EXERCISE GOAL:
Say how many lines in the entries hold the word "takes", and reply with that number only.

★ ★ ★ ★

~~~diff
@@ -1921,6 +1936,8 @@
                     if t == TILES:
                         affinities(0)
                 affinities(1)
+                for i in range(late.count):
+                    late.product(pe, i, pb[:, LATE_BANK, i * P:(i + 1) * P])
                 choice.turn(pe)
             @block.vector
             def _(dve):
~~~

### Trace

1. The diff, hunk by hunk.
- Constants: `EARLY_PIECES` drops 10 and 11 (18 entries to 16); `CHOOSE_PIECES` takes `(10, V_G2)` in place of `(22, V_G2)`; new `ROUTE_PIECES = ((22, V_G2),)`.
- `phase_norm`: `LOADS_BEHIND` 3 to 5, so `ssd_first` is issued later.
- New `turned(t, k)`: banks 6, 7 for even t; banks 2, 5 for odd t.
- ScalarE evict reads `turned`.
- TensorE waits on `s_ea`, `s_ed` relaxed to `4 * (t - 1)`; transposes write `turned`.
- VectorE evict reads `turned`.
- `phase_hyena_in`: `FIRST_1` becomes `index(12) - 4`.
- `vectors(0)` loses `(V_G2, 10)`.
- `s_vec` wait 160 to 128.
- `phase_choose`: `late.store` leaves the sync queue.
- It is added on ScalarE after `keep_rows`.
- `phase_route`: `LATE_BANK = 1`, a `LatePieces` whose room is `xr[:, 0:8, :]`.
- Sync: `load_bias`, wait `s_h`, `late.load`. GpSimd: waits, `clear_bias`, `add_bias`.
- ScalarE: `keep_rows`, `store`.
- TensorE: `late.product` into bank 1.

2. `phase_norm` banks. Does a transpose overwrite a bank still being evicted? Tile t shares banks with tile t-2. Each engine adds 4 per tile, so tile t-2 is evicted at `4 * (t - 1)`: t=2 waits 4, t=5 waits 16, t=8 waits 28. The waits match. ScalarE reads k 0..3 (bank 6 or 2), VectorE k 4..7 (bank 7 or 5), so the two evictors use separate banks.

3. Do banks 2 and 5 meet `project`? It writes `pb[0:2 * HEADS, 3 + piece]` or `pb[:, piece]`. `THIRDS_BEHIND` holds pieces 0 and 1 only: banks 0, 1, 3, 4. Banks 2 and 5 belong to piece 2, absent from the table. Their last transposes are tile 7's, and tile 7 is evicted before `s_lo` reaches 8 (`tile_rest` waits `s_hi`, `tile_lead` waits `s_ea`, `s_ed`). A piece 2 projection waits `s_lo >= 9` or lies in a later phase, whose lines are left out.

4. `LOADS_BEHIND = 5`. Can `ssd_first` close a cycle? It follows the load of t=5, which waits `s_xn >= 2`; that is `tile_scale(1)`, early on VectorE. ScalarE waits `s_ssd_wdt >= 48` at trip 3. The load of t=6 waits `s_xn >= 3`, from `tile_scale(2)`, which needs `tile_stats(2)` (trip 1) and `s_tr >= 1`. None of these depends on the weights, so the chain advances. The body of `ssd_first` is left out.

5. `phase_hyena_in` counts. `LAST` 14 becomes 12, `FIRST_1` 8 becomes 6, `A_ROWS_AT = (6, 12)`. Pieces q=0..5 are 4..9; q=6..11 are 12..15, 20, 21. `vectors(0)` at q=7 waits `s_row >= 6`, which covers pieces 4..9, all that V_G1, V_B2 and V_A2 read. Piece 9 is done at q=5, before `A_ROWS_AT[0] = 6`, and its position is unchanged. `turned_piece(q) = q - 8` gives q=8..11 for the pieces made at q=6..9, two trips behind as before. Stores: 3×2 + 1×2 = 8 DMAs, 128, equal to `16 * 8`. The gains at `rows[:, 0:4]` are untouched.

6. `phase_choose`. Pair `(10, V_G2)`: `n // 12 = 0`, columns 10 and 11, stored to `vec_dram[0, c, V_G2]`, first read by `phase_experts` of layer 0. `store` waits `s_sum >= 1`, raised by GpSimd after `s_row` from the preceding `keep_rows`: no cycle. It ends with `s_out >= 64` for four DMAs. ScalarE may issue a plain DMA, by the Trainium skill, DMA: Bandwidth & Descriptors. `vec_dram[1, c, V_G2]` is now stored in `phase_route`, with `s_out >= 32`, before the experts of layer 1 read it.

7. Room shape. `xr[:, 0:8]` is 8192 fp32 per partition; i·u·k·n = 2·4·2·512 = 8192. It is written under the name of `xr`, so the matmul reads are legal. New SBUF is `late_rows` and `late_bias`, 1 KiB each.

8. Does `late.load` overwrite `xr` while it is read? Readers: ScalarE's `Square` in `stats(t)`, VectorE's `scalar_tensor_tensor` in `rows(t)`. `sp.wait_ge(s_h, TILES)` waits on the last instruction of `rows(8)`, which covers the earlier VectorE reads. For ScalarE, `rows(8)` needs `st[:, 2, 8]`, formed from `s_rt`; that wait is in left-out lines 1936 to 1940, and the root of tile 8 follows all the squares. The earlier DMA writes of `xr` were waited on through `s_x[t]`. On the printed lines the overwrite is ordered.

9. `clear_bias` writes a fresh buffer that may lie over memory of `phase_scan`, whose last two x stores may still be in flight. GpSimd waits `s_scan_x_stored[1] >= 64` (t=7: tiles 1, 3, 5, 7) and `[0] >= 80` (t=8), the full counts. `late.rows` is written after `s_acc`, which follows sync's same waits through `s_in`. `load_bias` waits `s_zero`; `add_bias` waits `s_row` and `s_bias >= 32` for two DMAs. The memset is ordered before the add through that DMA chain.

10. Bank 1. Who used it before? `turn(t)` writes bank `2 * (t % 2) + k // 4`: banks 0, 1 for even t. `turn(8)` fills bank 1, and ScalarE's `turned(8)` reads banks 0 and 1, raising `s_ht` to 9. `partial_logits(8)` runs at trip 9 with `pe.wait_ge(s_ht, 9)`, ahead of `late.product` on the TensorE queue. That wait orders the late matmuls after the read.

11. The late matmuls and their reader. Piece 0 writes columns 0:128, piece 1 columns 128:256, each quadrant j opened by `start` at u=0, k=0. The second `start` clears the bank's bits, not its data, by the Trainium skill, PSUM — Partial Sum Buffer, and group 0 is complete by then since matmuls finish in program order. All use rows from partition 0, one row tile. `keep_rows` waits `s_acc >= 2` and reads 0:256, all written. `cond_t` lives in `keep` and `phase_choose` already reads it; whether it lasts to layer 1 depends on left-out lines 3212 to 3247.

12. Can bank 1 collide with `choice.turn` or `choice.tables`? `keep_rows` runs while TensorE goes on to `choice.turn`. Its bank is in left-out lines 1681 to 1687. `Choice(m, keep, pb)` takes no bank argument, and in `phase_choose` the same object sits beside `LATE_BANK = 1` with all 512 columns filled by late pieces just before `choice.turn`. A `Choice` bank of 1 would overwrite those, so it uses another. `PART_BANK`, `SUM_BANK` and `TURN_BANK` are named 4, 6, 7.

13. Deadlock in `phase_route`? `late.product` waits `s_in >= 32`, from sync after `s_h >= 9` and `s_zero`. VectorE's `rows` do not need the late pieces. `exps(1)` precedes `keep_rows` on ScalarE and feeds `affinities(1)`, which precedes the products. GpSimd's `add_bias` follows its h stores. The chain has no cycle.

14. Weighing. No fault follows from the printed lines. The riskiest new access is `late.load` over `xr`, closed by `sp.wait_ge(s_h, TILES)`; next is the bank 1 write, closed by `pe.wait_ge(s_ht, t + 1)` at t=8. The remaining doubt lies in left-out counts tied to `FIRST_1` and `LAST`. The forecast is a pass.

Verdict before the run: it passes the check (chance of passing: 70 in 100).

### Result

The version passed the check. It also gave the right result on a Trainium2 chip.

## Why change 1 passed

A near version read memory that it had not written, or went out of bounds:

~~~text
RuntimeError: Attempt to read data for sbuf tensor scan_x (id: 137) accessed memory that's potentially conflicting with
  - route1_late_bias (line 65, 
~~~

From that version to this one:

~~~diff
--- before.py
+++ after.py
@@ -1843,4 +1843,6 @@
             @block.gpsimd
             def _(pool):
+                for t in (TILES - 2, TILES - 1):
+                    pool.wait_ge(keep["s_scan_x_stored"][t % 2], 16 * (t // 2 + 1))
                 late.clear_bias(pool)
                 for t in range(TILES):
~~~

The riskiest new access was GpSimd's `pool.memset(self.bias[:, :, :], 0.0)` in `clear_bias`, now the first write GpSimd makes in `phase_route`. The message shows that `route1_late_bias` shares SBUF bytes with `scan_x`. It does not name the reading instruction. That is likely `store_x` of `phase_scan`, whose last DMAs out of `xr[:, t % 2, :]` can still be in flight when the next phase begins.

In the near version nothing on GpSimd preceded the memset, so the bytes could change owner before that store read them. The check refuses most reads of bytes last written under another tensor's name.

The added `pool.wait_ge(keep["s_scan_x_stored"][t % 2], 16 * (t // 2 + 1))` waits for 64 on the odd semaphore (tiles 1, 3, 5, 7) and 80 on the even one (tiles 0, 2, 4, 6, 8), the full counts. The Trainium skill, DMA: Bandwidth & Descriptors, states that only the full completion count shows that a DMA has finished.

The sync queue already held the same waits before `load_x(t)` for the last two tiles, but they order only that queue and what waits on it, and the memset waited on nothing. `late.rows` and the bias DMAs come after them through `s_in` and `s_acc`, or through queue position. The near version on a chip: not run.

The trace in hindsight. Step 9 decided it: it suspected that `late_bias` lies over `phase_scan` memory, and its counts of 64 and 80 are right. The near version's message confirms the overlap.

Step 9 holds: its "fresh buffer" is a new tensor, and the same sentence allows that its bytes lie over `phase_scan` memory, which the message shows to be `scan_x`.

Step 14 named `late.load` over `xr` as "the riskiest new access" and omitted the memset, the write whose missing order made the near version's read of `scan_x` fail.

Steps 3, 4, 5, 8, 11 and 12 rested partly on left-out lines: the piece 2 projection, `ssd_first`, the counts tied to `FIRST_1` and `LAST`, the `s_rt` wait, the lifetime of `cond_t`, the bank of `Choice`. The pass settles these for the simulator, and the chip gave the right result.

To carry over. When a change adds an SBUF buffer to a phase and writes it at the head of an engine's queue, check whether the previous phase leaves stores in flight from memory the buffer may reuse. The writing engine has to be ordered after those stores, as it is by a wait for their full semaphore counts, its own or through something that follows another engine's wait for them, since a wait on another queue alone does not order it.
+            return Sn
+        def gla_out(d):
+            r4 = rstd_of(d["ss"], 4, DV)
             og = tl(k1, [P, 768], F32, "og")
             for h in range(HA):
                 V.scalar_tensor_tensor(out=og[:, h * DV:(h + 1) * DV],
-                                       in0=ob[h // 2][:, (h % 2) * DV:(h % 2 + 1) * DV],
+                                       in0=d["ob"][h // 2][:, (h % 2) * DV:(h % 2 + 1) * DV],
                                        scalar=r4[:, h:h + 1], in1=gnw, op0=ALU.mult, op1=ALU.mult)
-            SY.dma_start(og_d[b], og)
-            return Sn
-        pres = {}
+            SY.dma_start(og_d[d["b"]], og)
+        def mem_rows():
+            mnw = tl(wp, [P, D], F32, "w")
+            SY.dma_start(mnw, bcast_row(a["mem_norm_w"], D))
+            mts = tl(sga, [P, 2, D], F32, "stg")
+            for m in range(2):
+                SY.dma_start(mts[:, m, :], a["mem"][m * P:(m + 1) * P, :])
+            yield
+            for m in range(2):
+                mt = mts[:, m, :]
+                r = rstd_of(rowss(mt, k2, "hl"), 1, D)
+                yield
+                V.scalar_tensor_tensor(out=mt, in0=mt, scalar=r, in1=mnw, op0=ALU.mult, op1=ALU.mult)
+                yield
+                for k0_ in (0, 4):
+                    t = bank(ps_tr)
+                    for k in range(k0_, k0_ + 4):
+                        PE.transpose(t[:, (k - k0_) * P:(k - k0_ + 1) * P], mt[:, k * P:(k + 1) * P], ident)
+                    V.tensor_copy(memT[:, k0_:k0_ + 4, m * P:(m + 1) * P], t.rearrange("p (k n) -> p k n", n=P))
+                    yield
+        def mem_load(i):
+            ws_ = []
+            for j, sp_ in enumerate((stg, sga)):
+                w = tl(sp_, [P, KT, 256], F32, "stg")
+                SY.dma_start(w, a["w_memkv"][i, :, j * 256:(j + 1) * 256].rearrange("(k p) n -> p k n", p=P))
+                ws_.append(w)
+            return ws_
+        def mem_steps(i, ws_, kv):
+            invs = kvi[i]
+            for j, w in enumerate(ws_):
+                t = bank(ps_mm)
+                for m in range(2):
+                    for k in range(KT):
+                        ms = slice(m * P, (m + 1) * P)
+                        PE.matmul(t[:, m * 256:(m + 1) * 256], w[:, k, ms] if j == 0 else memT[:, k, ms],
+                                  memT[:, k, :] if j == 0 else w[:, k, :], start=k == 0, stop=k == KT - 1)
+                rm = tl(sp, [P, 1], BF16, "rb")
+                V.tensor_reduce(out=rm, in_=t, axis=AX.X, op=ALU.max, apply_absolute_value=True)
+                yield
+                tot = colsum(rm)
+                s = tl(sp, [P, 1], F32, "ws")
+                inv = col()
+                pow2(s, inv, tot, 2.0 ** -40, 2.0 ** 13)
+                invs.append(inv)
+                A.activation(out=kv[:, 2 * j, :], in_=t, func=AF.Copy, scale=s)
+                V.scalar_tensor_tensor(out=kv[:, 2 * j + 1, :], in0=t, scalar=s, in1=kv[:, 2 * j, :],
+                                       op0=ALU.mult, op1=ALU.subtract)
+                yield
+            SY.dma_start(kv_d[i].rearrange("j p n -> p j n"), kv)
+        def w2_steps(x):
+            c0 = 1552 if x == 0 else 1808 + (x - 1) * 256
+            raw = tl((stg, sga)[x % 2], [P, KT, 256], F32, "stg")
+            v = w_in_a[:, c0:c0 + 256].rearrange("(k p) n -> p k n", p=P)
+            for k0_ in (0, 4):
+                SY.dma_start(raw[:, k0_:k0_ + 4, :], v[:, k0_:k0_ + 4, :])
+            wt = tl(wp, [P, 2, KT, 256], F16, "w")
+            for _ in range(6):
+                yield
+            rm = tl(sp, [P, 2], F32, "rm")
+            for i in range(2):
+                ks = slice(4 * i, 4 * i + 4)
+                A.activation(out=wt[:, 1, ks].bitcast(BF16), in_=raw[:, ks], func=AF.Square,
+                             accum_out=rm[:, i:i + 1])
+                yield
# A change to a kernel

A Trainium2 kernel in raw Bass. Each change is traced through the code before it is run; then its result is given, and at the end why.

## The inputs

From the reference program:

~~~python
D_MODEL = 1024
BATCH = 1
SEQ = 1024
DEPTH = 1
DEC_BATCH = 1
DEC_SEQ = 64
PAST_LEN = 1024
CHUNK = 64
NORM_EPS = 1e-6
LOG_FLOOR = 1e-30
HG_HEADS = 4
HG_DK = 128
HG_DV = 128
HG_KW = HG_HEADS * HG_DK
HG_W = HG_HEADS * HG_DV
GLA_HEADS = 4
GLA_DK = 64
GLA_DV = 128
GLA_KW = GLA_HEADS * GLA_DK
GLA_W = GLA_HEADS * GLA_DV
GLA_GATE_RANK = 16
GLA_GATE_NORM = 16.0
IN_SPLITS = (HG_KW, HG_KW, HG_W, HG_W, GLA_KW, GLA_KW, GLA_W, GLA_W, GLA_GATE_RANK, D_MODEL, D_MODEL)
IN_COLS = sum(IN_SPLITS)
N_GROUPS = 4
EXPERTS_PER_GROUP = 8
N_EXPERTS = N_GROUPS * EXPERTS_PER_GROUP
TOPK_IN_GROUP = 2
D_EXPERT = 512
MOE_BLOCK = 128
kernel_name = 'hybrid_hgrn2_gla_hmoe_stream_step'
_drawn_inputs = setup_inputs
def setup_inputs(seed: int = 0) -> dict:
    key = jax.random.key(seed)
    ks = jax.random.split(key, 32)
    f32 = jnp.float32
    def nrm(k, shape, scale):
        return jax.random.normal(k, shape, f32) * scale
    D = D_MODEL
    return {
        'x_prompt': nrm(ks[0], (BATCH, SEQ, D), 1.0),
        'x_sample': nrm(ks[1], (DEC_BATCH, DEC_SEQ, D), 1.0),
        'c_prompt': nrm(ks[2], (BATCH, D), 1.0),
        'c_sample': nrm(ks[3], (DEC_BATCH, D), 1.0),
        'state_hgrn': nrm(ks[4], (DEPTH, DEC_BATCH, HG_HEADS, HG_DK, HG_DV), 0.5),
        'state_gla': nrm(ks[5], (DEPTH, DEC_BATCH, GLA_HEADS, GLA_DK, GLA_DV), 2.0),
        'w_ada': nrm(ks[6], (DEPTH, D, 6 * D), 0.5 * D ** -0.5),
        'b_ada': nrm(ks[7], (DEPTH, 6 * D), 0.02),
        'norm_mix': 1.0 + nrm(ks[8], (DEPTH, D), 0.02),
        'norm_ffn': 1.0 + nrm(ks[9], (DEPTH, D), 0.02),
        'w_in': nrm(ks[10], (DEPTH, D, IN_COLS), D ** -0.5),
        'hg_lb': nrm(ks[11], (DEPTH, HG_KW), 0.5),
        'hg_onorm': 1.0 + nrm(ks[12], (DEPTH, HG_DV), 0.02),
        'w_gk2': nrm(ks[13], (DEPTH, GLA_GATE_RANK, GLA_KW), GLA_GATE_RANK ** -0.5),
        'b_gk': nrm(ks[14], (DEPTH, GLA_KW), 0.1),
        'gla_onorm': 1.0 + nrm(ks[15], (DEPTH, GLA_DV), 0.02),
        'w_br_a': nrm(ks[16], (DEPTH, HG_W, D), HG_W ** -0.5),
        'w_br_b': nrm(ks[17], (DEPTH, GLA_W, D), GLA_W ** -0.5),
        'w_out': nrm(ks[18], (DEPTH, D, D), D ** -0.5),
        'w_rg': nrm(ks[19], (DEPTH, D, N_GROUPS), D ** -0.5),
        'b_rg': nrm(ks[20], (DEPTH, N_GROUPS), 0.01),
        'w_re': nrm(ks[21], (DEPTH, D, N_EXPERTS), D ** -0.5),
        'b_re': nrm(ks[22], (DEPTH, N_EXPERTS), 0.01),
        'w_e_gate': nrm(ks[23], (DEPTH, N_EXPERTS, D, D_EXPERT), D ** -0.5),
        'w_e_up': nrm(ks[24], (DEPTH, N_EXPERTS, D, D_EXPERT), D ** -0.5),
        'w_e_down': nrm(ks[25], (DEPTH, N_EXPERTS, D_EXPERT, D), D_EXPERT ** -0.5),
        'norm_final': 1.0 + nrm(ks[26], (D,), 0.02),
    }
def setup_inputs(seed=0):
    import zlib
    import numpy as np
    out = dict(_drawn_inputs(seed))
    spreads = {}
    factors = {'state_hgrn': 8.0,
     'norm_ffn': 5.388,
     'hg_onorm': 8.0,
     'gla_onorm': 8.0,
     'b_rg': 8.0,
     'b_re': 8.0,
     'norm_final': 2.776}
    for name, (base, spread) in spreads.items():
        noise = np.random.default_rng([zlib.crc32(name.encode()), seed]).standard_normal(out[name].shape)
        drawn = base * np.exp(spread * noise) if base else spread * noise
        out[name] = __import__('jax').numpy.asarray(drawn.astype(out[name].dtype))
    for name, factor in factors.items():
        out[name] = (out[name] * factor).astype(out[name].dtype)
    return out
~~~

★ ★ ★ ★

OUTPUT FOR THIS TASK:
2